Filter the data for lines with the word "issued" and copy those lines.

> [Source records]
= Beginning of Section =

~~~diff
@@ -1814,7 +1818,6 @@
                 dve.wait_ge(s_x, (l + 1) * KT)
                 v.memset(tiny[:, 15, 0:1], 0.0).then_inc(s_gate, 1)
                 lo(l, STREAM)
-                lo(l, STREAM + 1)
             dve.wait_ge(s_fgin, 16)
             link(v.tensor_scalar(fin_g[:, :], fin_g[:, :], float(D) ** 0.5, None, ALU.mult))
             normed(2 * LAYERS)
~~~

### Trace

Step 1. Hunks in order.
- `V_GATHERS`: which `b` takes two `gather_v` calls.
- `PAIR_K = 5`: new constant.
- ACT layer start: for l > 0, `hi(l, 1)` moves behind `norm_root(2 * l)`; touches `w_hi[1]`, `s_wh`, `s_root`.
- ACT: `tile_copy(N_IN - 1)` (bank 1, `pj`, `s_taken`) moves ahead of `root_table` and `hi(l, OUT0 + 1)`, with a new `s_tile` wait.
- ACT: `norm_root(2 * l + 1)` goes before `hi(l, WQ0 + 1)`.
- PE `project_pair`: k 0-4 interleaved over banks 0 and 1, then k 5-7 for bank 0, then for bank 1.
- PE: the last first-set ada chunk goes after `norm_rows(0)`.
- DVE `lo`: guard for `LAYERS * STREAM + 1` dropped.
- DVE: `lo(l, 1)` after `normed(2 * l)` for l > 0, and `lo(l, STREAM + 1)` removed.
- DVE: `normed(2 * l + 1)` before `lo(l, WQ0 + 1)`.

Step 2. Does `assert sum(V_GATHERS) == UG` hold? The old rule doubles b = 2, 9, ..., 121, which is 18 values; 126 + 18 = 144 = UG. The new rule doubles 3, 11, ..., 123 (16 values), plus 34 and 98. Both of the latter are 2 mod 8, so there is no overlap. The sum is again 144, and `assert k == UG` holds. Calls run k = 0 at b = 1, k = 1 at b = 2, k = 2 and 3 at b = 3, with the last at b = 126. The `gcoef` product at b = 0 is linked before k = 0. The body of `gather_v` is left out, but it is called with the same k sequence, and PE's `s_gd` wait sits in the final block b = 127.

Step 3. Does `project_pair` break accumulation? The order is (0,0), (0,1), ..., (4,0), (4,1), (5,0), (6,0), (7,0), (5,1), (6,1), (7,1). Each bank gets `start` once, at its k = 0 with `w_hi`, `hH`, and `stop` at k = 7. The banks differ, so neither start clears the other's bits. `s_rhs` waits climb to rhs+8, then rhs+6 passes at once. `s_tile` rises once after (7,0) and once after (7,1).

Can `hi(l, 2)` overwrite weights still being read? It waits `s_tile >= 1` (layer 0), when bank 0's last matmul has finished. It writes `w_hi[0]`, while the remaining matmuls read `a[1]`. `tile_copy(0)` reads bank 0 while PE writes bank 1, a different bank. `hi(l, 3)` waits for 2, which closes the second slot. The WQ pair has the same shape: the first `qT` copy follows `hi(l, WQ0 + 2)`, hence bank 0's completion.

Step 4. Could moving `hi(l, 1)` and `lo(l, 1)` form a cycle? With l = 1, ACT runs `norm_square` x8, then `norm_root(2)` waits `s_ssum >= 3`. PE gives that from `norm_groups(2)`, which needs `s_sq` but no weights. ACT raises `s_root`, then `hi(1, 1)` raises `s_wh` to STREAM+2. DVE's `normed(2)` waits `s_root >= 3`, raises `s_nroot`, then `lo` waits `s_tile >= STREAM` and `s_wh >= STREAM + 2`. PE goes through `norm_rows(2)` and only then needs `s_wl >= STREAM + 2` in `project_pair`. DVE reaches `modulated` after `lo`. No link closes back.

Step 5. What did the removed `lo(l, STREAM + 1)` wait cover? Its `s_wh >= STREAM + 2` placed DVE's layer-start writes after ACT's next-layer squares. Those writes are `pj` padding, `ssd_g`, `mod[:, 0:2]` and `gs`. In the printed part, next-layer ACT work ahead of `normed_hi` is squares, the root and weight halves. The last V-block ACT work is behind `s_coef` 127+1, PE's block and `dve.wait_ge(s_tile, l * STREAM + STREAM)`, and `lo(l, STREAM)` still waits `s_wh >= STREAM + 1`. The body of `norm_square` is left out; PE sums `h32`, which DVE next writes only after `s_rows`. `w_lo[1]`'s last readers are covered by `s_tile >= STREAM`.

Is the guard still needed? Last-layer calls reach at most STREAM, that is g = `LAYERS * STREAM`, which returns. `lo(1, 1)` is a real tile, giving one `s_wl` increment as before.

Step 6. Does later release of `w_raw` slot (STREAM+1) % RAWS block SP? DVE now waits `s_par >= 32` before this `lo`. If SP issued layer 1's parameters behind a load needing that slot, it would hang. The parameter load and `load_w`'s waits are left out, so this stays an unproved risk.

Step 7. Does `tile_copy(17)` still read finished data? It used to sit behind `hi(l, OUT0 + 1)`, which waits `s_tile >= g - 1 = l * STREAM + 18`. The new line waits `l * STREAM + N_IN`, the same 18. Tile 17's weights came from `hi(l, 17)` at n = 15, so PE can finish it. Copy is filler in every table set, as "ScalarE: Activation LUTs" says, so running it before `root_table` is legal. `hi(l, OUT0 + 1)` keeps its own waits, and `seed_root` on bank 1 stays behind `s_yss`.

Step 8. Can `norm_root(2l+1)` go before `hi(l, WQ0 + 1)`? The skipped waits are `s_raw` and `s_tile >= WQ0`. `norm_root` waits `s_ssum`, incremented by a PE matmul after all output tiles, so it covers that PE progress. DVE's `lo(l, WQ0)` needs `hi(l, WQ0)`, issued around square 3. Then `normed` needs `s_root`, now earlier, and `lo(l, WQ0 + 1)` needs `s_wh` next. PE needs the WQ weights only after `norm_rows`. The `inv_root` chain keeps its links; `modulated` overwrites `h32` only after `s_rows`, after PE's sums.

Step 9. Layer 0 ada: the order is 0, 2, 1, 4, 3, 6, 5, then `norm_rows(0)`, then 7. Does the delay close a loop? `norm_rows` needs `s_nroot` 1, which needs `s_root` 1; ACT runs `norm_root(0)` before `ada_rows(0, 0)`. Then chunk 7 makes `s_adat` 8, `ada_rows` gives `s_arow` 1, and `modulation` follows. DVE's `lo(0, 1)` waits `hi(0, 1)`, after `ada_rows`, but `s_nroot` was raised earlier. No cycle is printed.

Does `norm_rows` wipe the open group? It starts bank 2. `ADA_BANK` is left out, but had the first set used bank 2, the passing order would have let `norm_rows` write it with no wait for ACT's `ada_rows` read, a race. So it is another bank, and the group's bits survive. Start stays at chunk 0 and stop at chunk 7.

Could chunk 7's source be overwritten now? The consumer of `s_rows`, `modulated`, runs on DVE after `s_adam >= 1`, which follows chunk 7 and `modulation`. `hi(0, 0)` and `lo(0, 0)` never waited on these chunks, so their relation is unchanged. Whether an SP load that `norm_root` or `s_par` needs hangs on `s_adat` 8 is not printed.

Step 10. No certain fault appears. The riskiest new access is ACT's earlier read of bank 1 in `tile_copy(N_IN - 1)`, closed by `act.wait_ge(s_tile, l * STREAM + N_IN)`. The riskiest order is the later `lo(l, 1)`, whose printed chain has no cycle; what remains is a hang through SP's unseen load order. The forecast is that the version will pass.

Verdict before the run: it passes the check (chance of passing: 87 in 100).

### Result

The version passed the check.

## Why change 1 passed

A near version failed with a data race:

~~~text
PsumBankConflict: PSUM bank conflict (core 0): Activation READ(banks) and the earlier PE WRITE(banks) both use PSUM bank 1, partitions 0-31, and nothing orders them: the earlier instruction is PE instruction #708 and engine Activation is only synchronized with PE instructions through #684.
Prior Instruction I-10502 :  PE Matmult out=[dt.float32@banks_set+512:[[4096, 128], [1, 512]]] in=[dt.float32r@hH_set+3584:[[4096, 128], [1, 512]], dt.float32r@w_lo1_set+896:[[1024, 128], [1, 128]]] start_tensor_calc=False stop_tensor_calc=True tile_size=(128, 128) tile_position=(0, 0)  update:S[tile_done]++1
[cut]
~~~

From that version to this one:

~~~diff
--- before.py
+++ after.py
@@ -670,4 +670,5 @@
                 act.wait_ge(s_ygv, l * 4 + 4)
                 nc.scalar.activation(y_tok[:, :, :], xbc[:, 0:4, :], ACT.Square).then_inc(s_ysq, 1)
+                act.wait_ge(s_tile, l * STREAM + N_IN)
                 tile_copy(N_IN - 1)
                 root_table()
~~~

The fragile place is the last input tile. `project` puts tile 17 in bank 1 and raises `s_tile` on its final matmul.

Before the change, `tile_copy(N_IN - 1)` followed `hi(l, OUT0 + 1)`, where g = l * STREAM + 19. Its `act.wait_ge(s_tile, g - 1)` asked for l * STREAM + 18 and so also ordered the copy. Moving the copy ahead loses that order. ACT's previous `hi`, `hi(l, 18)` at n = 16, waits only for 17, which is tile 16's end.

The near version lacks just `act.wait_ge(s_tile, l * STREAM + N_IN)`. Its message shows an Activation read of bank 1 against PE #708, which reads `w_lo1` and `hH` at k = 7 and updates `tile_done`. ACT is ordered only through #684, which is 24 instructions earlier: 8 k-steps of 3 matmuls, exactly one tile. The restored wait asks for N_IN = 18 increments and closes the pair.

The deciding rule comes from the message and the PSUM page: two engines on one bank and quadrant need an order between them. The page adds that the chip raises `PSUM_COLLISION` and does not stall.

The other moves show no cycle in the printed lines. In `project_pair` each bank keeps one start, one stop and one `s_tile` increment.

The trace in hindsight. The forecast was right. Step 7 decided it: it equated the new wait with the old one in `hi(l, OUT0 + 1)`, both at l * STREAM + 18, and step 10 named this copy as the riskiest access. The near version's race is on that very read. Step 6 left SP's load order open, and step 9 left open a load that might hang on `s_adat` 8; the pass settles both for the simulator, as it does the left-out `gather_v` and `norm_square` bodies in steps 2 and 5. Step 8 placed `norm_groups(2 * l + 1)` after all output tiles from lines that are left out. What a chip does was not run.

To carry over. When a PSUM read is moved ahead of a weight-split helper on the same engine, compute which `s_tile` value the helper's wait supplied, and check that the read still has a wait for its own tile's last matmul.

= End of Section =

> [Output of the exercise]
Step 6. Does later release of `w_raw` slot (STREAM+1) % RAWS block SP? DVE now waits `s_par >= 32` before this `lo`. If SP issued layer 1's parameters behind a load needing that slot, it would hang. The parameter load and `load_w`'s waits are left out, so this stays an unproved risk.
Step 8. Can `norm_root(2l+1)` go before `hi(l, WQ0 + 1)`? The skipped waits are `s_raw` and `s_tile >= WQ0`. `norm_root` waits `s_ssum`, incremented by a PE matmul after all output tiles, so it covers that PE progress. DVE's `lo(l, WQ0)` needs `hi(l, WQ0)`, issued around square 3. Then `normed` needs `s_root`, now earlier, and `lo(l, WQ0 + 1)` needs `s_wh` next. PE needs the WQ weights only after `norm_rows`. The `inv_root` chain keeps its links; `modulated` overwrites `h32` only after `s_rows`, after PE's sums.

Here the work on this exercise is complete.